[[ Material provided, beginning ]]

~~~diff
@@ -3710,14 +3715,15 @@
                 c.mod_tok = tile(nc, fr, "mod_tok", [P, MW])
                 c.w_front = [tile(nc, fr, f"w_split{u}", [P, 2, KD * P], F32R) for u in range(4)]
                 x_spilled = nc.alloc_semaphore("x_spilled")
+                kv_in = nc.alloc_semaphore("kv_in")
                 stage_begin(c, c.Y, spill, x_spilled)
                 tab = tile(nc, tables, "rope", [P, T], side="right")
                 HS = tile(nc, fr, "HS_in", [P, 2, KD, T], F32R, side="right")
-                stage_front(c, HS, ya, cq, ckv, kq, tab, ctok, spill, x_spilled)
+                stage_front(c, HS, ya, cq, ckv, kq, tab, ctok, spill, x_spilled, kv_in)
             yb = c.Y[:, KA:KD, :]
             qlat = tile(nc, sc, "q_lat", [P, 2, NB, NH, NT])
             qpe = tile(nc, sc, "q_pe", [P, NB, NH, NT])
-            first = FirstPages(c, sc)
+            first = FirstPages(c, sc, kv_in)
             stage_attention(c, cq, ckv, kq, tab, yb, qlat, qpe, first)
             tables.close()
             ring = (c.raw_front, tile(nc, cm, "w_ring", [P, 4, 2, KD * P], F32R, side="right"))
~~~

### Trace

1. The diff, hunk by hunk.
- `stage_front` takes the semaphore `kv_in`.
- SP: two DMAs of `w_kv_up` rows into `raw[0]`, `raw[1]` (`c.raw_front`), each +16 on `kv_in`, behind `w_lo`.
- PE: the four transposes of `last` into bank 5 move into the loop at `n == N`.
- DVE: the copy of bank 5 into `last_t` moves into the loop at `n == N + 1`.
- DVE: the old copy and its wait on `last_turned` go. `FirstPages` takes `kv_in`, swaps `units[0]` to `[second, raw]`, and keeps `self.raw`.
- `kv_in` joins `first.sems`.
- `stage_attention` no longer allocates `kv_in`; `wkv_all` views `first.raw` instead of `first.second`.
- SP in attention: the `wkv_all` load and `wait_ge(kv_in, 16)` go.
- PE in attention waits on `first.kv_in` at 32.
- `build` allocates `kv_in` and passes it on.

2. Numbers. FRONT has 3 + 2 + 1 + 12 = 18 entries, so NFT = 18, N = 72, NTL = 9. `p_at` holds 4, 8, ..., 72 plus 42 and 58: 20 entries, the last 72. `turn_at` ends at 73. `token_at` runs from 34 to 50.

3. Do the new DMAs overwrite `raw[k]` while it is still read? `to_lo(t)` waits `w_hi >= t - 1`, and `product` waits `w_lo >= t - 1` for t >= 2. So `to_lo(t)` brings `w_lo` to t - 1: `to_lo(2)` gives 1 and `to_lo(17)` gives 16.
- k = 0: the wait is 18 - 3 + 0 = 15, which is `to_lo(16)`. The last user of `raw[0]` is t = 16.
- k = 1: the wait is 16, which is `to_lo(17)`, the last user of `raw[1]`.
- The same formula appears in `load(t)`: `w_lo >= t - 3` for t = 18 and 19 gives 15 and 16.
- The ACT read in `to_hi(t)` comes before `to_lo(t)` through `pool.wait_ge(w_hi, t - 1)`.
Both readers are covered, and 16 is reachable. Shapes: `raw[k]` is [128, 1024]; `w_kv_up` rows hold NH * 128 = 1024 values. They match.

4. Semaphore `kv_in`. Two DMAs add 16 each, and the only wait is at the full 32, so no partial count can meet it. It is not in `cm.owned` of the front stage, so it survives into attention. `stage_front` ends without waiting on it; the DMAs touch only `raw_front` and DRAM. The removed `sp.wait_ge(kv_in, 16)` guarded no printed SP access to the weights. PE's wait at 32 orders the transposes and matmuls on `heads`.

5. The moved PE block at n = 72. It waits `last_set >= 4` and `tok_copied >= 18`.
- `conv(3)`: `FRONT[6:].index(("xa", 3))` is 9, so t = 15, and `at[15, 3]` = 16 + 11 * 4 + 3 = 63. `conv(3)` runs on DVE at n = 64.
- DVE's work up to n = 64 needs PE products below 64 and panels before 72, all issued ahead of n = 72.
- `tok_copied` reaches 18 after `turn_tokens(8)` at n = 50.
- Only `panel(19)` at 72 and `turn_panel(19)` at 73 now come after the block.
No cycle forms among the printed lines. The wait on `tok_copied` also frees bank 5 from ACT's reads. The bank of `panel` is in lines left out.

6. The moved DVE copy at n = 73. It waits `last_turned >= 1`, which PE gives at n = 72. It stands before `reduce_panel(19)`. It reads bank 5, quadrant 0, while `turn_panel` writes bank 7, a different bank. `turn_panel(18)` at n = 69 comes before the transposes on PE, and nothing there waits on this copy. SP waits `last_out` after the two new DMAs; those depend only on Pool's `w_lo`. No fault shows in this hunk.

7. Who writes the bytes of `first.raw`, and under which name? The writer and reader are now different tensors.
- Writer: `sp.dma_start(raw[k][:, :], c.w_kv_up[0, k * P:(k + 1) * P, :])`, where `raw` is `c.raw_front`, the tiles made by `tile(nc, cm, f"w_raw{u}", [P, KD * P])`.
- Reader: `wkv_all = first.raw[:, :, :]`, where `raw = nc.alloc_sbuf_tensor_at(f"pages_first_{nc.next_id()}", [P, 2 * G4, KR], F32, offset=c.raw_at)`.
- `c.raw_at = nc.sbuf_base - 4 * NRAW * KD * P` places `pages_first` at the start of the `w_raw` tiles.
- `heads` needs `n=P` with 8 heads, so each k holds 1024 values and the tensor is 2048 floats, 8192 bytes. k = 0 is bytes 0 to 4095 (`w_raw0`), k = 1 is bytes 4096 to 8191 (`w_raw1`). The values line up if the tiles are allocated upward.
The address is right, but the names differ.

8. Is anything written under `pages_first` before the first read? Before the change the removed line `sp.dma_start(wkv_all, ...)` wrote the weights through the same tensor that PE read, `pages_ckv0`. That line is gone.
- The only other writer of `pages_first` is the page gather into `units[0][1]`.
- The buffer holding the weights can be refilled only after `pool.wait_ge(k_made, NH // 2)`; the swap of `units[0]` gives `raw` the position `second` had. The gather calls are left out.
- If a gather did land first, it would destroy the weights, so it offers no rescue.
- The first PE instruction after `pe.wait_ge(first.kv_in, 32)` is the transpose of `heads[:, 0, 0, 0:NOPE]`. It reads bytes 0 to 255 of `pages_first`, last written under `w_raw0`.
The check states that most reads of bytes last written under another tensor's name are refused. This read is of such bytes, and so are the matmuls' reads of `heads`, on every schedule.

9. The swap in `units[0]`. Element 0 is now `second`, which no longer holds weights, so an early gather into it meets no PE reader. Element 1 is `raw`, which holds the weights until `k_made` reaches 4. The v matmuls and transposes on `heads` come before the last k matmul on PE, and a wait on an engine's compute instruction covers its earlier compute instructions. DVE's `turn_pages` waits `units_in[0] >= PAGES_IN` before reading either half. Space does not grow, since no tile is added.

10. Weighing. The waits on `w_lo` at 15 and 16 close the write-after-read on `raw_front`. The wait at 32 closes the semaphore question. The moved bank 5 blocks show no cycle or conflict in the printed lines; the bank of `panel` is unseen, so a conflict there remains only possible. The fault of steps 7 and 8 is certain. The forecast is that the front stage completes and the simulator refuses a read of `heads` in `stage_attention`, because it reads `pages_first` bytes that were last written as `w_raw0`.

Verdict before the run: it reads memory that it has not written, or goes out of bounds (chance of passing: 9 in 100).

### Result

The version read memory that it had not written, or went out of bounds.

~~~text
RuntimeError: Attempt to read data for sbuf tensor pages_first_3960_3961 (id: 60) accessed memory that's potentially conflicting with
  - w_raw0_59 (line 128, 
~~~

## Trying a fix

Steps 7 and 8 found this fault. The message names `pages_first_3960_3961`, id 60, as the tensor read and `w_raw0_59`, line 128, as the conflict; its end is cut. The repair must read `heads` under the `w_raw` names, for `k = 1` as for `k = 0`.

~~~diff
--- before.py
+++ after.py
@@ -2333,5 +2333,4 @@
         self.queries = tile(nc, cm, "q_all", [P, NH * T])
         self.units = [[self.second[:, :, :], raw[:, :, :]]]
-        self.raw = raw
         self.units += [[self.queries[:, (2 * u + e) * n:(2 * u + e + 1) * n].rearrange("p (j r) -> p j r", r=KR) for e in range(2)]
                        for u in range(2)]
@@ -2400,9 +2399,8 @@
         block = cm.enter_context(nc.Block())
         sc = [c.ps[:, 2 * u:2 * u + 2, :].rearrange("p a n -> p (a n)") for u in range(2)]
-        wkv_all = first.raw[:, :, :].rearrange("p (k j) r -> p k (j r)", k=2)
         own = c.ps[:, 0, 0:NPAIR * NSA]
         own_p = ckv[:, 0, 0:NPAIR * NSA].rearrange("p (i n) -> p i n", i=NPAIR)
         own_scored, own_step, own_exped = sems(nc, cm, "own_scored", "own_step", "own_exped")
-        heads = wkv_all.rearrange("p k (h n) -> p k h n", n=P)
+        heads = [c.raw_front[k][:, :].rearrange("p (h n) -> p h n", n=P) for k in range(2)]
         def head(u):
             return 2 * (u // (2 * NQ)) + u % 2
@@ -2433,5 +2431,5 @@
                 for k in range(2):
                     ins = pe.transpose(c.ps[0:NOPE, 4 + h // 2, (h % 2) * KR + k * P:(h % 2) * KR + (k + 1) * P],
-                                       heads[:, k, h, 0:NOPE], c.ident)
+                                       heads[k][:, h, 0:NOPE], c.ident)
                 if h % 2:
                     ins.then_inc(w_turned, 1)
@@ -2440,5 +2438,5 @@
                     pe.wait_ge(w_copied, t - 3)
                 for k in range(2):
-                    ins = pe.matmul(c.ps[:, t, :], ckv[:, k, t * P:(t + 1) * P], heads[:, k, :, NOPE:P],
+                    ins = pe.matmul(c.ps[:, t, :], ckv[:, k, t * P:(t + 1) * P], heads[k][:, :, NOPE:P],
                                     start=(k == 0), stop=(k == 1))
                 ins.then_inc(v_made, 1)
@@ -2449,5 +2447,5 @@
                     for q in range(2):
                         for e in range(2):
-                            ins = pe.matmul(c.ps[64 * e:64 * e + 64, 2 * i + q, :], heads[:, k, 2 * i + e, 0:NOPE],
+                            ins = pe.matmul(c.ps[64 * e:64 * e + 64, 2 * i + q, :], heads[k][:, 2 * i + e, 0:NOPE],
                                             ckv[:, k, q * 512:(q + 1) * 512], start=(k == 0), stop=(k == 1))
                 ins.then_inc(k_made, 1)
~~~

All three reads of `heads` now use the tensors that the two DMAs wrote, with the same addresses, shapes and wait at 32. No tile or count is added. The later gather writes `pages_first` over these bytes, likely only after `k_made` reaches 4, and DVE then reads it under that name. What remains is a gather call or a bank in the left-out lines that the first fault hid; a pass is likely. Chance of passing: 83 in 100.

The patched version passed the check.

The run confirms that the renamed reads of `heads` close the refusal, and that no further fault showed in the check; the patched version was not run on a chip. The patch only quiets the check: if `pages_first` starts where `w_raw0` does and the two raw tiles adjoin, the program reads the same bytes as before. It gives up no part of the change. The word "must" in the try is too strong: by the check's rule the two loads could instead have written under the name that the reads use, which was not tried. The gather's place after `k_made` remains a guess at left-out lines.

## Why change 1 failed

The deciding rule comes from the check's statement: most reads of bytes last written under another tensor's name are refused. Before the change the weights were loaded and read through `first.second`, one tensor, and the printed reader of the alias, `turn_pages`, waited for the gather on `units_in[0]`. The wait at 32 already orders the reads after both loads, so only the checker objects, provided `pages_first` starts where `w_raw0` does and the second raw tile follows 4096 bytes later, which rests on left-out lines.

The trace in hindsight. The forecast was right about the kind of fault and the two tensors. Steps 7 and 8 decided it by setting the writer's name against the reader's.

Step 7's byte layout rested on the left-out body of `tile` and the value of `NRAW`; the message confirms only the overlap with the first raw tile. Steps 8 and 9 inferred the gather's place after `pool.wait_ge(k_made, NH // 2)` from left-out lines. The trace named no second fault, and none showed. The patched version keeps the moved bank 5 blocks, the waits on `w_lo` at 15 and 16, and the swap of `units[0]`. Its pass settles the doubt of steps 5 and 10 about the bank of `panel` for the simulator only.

[[ Material provided, end ]]

Look above for the line with "nc.sbuf_base - 4" and the line with "- The only other"; transcribe both and all lines in between, exactly, and nothing else.

> _Answer section_:
- `c.raw_at = nc.sbuf_base - 4 * NRAW * KD * P` places `pages_first` at the start of the `w_raw` tiles.
- `heads` needs `n=P` with 8 heads, so each k holds 1024 values and the tensor is 2048 floats, 8192 bytes. k = 0 is bytes 0 to 4095 (`w_raw0`), k = 1 is bytes 4096 to 8191 (`w_raw1`). The values line up if the tiles are allocated upward.
The address is right, but the names differ.

8. Is anything written under `pages_first` before the first read? Before the change the removed line `sp.dma_start(wkv_all, ...)` wrote the weights through the same tensor that PE read, `pages_ckv0`. That line is gone.
- The only other writer of `pages_first` is the page gather into `units[0][1]`.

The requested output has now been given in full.